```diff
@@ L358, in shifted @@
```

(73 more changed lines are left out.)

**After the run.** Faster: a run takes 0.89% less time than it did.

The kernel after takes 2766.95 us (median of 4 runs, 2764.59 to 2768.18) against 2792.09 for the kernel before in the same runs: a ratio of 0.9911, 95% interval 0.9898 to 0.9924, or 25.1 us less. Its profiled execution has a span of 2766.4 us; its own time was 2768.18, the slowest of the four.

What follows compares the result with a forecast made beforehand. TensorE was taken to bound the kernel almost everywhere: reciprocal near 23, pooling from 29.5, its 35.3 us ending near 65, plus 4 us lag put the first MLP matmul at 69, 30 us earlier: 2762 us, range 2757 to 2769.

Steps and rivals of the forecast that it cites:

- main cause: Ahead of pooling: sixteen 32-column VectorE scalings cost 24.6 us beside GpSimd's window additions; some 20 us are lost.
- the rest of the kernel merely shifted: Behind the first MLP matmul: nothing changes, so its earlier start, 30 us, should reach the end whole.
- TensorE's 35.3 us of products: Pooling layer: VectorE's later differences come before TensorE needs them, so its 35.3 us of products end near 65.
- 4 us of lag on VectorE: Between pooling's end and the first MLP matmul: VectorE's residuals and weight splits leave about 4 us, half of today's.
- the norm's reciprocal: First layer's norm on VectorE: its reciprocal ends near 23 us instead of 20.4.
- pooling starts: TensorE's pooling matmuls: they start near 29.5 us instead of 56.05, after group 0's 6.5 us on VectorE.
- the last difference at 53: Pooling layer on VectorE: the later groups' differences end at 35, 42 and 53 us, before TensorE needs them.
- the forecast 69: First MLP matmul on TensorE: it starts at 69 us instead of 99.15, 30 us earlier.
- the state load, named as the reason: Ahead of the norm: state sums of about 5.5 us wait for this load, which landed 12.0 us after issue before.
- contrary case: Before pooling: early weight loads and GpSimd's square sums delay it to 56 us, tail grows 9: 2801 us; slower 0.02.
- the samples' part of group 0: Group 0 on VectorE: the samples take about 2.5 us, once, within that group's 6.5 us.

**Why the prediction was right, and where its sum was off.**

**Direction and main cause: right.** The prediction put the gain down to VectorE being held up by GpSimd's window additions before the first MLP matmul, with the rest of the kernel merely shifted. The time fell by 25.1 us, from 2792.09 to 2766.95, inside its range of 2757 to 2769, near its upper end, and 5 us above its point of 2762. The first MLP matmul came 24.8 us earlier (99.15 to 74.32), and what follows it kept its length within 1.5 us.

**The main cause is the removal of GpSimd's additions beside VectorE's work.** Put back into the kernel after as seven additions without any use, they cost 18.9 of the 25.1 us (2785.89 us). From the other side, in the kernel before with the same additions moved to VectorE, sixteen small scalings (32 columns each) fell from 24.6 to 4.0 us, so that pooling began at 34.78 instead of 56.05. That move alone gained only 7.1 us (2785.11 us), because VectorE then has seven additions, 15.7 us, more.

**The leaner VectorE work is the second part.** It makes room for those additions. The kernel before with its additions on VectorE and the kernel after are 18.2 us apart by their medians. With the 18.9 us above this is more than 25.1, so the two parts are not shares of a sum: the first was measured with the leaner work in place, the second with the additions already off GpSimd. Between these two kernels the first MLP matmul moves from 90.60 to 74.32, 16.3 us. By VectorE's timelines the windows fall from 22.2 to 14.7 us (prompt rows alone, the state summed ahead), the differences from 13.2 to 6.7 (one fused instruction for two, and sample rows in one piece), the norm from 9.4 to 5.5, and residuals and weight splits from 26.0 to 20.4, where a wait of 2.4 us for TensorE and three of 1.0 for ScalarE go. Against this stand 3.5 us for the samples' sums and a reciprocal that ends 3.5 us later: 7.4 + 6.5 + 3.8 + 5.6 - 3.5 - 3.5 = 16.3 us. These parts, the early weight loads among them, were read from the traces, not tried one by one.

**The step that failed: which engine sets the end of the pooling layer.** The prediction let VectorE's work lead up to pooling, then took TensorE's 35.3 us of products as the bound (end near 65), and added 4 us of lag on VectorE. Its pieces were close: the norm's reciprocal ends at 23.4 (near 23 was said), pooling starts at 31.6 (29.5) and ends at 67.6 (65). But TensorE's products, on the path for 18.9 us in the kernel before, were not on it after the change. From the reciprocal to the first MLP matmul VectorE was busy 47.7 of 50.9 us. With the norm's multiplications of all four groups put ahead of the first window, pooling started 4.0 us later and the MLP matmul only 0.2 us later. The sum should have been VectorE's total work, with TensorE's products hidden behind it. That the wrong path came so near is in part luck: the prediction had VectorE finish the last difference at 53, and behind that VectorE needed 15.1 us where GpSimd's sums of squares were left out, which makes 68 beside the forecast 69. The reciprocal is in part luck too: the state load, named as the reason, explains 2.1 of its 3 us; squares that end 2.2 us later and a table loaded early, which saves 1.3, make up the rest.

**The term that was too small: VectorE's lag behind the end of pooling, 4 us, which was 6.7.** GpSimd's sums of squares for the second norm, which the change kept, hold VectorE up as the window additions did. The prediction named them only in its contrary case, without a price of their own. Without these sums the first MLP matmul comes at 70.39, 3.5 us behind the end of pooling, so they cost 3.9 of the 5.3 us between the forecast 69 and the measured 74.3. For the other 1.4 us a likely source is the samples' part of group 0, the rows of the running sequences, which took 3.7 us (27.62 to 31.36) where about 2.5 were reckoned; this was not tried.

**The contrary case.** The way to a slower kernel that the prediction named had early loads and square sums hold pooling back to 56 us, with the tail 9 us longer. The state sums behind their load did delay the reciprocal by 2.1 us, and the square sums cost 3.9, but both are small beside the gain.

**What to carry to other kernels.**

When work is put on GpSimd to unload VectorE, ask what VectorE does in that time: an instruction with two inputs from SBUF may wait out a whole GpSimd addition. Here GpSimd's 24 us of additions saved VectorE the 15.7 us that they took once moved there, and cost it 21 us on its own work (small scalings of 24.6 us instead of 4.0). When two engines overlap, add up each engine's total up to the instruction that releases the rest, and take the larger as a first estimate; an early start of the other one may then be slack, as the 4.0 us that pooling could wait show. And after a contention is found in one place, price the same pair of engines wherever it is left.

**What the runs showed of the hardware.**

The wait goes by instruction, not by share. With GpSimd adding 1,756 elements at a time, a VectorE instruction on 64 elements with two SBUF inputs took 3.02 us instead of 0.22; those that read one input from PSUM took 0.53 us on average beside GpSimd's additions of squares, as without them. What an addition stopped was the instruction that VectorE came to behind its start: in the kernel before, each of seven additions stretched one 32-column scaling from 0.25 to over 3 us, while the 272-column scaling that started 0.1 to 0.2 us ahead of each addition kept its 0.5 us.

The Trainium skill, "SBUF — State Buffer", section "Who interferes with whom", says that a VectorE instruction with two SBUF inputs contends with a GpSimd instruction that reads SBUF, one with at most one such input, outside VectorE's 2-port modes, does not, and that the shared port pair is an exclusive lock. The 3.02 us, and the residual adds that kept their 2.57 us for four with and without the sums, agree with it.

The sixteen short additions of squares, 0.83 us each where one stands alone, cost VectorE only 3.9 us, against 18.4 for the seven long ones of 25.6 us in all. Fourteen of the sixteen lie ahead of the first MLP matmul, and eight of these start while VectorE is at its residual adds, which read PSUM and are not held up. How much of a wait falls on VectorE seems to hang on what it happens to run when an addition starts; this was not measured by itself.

EXERCISE AIM:
Give the exact lines, and only those, from the line containing "- the forecast" through the line containing "sum was off.**" in the entries above.

TASK SOLUTION:
- the forecast 69: First MLP matmul on TensorE: it starts at 69 us instead of 99.15, 30 us earlier.
- the state load, named as the reason: Ahead of the norm: state sums of about 5.5 us wait for this load, which landed 12.0 us after issue before.
- contrary case: Before pooling: early weight loads and GpSimd's square sums delay it to 56 us, tail grows 9: 2801 us; slower 0.02.
- the samples' part of group 0: Group 0 on VectorE: the samples take about 2.5 us, once, within that group's 6.5 us.

**Why the prediction was right, and where its sum was off.**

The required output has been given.